ASSIGNMENT: Set the following entries down again exactly, line by line.

SOURCE RECORDS:

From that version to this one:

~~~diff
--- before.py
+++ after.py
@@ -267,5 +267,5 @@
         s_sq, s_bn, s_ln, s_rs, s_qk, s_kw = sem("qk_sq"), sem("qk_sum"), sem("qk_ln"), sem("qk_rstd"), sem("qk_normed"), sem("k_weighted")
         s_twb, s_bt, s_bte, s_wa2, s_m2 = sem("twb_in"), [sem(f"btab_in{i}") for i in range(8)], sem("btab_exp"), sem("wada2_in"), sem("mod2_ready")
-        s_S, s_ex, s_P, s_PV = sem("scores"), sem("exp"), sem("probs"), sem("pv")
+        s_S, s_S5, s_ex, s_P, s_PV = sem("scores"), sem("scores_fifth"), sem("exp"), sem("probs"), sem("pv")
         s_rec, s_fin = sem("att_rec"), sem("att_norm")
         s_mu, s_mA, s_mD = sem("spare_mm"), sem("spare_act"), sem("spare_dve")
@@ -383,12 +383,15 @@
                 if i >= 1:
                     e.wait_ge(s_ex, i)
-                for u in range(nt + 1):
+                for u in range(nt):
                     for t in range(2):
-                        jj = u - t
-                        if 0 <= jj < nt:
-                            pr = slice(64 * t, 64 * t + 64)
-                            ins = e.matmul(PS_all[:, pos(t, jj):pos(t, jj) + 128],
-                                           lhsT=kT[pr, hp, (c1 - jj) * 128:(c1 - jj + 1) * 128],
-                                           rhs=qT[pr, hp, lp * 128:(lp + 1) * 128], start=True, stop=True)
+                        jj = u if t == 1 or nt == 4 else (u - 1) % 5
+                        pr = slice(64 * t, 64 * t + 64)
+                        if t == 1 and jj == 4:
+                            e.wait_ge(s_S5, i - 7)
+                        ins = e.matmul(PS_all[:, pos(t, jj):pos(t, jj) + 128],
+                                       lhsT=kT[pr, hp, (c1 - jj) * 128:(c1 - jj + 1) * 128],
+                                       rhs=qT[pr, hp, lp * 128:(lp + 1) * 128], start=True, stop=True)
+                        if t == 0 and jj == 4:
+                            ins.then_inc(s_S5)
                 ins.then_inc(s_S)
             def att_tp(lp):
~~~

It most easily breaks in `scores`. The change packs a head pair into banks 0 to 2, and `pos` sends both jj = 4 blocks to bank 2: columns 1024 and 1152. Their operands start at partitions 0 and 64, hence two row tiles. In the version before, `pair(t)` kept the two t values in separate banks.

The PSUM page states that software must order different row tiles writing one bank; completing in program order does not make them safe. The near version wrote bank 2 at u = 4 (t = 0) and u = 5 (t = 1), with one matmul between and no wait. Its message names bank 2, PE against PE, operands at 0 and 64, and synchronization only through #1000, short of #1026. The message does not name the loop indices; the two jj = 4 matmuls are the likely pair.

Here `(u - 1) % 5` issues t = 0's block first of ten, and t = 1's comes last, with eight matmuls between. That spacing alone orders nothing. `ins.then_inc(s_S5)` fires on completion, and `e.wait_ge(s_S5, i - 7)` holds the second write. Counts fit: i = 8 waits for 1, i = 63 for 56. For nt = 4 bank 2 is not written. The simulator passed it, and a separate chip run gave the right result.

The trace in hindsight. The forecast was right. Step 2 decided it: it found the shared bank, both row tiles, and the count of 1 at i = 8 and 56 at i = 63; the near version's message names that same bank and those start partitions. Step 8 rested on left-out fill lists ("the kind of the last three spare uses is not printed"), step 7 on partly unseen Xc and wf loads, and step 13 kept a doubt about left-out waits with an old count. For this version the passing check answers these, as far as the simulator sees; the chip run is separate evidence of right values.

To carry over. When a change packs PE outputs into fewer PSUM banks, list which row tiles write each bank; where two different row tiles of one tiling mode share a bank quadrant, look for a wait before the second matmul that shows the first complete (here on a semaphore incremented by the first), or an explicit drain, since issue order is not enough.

FINISHED EXERCISE:
From that version to this one:

~~~diff
--- before.py
+++ after.py
@@ -267,5 +267,5 @@
         s_sq, s_bn, s_ln, s_rs, s_qk, s_kw = sem("qk_sq"), sem("qk_sum"), sem("qk_ln"), sem("qk_rstd"), sem("qk_normed"), sem("k_weighted")
         s_twb, s_bt, s_bte, s_wa2, s_m2 = sem("twb_in"), [sem(f"btab_in{i}") for i in range(8)], sem("btab_exp"), sem("wada2_in"), sem("mod2_ready")
-        s_S, s_ex, s_P, s_PV = sem("scores"), sem("exp"), sem("probs"), sem("pv")
+        s_S, s_S5, s_ex, s_P, s_PV = sem("scores"), sem("scores_fifth"), sem("exp"), sem("probs"), sem("pv")
         s_rec, s_fin = sem("att_rec"), sem("att_norm")
         s_mu, s_mA, s_mD = sem("spare_mm"), sem("spare_act"), sem("spare_dve")
@@ -383,12 +383,15 @@
                 if i >= 1:
                     e.wait_ge(s_ex, i)
-                for u in range(nt + 1):
+                for u in range(nt):
                     for t in range(2):
-                        jj = u - t
-                        if 0 <= jj < nt:
-                            pr = slice(64 * t, 64 * t + 64)
-                            ins = e.matmul(PS_all[:, pos(t, jj):pos(t, jj) + 128],
-                                           lhsT=kT[pr, hp, (c1 - jj) * 128:(c1 - jj + 1) * 128],
-                                           rhs=qT[pr, hp, lp * 128:(lp + 1) * 128], start=True, stop=True)
+                        jj = u if t == 1 or nt == 4 else (u - 1) % 5
+                        pr = slice(64 * t, 64 * t + 64)
+                        if t == 1 and jj == 4:
+                            e.wait_ge(s_S5, i - 7)
+                        ins = e.matmul(PS_all[:, pos(t, jj):pos(t, jj) + 128],
+                                       lhsT=kT[pr, hp, (c1 - jj) * 128:(c1 - jj + 1) * 128],
+                                       rhs=qT[pr, hp, lp * 128:(lp + 1) * 128], start=True, stop=True)
+                        if t == 0 and jj == 4:
+                            ins.then_inc(s_S5)
                 ins.then_inc(s_S)
             def att_tp(lp):
~~~

It most easily breaks in `scores`. The change packs a head pair into banks 0 to 2, and `pos` sends both jj = 4 blocks to bank 2: columns 1024 and 1152. Their operands start at partitions 0 and 64, hence two row tiles. In the version before, `pair(t)` kept the two t values in separate banks.

The PSUM page states that software must order different row tiles writing one bank; completing in program order does not make them safe. The near version wrote bank 2 at u = 4 (t = 0) and u = 5 (t = 1), with one matmul between and no wait. Its message names bank 2, PE against PE, operands at 0 and 64, and synchronization only through #1000, short of #1026. The message does not name the loop indices; the two jj = 4 matmuls are the likely pair.

Here `(u - 1) % 5` issues t = 0's block first of ten, and t = 1's comes last, with eight matmuls between. That spacing alone orders nothing. `ins.then_inc(s_S5)` fires on completion, and `e.wait_ge(s_S5, i - 7)` holds the second write. Counts fit: i = 8 waits for 1, i = 63 for 56. For nt = 4 bank 2 is not written. The simulator passed it, and a separate chip run gave the right result.

The trace in hindsight. The forecast was right. Step 2 decided it: it found the shared bank, both row tiles, and the count of 1 at i = 8 and 56 at i = 63; the near version's message names that same bank and those start partitions. Step 8 rested on left-out fill lists ("the kind of the last three spare uses is not printed"), step 7 on partly unseen Xc and wf loads, and step 13 kept a doubt about left-out waits with an old count. For this version the passing check answers these, as far as the simulator sees; the chip run is separate evidence of right values.

To carry over. When a change packs PE outputs into fewer PSUM banks, list which row tiles write each bank; where two different row tiles of one tiling mode share a bank quadrant, look for a wait before the second matmul that shows the first complete (here on a semaphore incremented by the first), or an explicit drain, since issue order is not enough.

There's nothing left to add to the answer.